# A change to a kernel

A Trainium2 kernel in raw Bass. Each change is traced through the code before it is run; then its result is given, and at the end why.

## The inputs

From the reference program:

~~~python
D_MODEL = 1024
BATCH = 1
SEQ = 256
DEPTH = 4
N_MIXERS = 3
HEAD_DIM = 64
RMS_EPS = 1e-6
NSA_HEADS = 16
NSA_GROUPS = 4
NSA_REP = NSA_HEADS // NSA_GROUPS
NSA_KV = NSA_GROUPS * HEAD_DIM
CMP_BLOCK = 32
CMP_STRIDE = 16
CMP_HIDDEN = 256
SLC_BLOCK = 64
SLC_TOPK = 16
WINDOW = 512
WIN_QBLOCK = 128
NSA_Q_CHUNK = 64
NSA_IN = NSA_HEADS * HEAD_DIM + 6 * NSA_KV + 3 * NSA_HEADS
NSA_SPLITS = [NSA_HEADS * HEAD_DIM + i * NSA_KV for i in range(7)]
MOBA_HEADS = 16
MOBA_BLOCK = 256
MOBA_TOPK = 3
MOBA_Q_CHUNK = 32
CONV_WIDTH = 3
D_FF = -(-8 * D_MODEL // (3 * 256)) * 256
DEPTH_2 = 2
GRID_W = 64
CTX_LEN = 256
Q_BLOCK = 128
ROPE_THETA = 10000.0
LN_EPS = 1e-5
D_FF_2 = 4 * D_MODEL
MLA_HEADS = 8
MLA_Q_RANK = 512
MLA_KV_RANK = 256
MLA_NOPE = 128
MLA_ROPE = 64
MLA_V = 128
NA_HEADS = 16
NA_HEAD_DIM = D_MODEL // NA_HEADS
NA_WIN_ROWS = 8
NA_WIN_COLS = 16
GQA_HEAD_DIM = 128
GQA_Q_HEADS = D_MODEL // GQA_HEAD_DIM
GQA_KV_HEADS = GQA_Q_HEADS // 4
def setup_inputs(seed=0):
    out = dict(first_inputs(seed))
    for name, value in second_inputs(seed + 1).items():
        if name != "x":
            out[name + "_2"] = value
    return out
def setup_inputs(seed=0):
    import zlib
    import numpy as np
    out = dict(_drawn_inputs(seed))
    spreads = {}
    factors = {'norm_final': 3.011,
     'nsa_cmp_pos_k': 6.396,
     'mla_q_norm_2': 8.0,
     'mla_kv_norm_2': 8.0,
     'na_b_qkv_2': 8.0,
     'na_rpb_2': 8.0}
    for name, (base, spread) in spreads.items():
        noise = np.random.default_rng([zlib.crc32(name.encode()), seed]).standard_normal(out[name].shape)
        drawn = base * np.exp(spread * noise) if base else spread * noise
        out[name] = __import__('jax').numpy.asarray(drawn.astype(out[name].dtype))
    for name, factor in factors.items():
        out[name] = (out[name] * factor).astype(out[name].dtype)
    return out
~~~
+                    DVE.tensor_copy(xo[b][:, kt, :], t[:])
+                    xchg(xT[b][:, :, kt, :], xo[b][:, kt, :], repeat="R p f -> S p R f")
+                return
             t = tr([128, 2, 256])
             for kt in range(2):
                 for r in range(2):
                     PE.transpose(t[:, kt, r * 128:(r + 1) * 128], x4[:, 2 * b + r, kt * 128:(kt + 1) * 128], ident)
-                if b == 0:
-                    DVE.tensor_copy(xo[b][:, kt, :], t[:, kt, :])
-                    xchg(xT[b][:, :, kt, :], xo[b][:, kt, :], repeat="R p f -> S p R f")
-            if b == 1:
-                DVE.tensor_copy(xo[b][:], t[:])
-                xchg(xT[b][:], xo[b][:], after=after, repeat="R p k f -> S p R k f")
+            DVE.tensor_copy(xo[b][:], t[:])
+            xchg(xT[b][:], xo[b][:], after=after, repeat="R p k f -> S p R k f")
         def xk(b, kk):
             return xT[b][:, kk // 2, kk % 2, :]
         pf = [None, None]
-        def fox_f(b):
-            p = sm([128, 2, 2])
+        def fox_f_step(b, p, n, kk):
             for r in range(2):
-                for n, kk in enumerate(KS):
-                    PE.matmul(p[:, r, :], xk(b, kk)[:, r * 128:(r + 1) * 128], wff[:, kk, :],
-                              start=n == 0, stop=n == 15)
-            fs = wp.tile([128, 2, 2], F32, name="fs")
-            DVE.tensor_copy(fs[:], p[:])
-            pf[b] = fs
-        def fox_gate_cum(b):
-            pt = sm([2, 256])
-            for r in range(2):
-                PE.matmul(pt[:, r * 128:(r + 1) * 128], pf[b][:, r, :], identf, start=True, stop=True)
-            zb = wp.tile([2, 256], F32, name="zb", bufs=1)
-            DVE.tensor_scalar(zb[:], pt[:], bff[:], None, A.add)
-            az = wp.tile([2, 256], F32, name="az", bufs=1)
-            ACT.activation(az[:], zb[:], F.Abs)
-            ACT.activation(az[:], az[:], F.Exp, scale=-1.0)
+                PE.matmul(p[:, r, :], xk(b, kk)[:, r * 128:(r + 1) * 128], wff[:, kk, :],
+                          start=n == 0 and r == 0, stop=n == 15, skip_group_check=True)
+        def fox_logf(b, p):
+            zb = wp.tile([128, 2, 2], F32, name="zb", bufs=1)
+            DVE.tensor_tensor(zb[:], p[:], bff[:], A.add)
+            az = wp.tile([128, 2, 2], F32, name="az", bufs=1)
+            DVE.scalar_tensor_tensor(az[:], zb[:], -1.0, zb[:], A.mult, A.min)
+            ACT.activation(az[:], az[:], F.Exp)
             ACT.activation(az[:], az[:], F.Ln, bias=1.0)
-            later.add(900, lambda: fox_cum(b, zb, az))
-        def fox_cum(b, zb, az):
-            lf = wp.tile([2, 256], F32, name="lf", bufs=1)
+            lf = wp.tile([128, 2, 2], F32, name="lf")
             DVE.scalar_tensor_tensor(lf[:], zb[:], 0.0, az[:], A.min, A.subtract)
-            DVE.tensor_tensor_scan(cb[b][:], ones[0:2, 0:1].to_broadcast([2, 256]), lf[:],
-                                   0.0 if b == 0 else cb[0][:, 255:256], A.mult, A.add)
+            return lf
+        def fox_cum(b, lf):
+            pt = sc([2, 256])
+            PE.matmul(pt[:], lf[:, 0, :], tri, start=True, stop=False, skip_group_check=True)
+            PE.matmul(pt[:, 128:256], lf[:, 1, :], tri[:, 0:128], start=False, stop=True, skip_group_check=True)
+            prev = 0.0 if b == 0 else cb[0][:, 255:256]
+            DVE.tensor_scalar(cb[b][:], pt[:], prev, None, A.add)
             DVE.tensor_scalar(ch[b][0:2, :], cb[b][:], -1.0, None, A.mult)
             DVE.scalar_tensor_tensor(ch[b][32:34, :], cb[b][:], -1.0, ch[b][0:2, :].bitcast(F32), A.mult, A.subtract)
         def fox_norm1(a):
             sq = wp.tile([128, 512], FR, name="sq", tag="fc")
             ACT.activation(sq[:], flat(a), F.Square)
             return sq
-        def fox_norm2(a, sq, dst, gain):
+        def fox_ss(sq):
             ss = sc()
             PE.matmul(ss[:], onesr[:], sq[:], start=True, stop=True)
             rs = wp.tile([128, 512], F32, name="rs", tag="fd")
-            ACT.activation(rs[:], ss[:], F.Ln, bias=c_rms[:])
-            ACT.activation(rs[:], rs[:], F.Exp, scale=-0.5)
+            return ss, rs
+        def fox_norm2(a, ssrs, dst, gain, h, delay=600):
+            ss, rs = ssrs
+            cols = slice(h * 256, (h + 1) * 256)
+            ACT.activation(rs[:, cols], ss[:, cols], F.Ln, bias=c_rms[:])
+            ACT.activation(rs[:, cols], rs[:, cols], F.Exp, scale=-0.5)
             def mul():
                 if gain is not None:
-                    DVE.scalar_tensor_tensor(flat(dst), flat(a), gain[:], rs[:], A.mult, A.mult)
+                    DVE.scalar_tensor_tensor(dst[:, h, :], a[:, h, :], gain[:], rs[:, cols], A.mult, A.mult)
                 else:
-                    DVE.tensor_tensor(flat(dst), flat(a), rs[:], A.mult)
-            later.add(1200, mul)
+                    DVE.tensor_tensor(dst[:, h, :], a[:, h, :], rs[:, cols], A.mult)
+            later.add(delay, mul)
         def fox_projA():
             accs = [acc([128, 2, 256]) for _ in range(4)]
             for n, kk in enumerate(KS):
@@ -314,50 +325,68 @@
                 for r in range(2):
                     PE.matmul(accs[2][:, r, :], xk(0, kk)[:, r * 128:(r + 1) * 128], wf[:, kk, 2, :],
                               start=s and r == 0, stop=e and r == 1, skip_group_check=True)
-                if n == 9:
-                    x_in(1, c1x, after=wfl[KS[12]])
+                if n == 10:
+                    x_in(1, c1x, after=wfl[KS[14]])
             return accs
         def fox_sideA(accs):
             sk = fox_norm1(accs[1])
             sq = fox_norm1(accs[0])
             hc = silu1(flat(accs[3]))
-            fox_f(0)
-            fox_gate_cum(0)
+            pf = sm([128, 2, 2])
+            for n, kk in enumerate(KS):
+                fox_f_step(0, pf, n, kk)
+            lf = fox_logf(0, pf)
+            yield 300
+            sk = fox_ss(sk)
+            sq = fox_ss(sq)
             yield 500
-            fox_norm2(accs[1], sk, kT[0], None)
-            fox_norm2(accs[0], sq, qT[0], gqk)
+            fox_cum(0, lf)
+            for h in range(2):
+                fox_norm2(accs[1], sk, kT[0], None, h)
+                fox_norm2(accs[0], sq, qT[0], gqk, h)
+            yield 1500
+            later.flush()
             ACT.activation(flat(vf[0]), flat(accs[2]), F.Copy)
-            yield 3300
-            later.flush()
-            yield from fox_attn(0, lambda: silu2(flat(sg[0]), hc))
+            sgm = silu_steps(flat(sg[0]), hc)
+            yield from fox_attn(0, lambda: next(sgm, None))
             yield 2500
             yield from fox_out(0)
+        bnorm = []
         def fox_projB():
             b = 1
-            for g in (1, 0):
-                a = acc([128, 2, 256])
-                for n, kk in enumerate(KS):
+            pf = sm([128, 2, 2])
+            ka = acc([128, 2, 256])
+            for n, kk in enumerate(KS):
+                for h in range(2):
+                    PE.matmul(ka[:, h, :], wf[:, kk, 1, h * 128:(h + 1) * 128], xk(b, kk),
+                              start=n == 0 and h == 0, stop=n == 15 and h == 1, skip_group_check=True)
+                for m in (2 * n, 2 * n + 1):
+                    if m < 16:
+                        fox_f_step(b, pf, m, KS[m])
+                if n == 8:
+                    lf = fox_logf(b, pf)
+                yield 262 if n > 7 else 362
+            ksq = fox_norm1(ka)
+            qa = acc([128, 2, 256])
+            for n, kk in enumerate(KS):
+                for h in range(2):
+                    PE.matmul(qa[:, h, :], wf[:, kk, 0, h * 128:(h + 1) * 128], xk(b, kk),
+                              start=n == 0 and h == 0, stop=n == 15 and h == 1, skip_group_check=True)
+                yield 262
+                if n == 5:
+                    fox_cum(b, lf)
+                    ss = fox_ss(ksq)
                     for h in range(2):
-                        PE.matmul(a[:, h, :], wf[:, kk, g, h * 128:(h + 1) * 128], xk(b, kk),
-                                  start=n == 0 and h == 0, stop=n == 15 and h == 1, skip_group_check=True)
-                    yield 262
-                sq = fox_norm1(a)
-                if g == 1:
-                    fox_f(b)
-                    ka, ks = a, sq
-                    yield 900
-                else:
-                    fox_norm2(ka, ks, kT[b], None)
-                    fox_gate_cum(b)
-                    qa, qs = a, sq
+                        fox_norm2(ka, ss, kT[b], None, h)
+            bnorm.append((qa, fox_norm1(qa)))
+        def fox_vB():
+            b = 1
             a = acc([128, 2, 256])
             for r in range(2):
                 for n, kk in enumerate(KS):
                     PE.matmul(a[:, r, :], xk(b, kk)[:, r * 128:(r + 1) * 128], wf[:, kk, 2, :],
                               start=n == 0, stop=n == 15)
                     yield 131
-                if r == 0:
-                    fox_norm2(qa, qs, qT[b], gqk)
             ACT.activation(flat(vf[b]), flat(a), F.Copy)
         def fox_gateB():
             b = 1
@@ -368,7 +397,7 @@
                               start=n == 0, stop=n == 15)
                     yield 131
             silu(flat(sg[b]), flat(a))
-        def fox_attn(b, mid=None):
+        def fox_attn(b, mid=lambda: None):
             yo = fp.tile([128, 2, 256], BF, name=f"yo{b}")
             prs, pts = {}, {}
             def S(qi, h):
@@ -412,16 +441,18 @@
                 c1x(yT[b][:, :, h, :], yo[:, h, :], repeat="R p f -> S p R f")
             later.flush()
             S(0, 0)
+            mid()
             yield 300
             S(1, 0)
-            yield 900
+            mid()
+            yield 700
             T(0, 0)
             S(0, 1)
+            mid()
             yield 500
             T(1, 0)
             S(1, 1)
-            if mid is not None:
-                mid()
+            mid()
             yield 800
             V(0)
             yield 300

§ **EXERCISE DIRECTIONS**
Using the entries above, output exactly the lines between the line holding "NSA_SPLITS = [NSA_HEADS" and the line holding "GQA_KV_HEADS = GQA_Q_HEADS // 4", end lines included, and nothing more.

§ **SOLUTION FOR THIS TASK**
NSA_SPLITS = [NSA_HEADS * HEAD_DIM + i * NSA_KV for i in range(7)]
MOBA_HEADS = 16
MOBA_BLOCK = 256
MOBA_TOPK = 3
MOBA_Q_CHUNK = 32
CONV_WIDTH = 3
D_FF = -(-8 * D_MODEL // (3 * 256)) * 256
DEPTH_2 = 2
GRID_W = 64
CTX_LEN = 256
Q_BLOCK = 128
ROPE_THETA = 10000.0
LN_EPS = 1e-5
D_FF_2 = 4 * D_MODEL
MLA_HEADS = 8
MLA_Q_RANK = 512
MLA_KV_RANK = 256
MLA_NOPE = 128
MLA_ROPE = 64
MLA_V = 128
NA_HEADS = 16
NA_HEAD_DIM = D_MODEL // NA_HEADS
NA_WIN_ROWS = 8
NA_WIN_COLS = 16
GQA_HEAD_DIM = 128
GQA_Q_HEADS = D_MODEL // GQA_HEAD_DIM
GQA_KV_HEADS = GQA_Q_HEADS // 4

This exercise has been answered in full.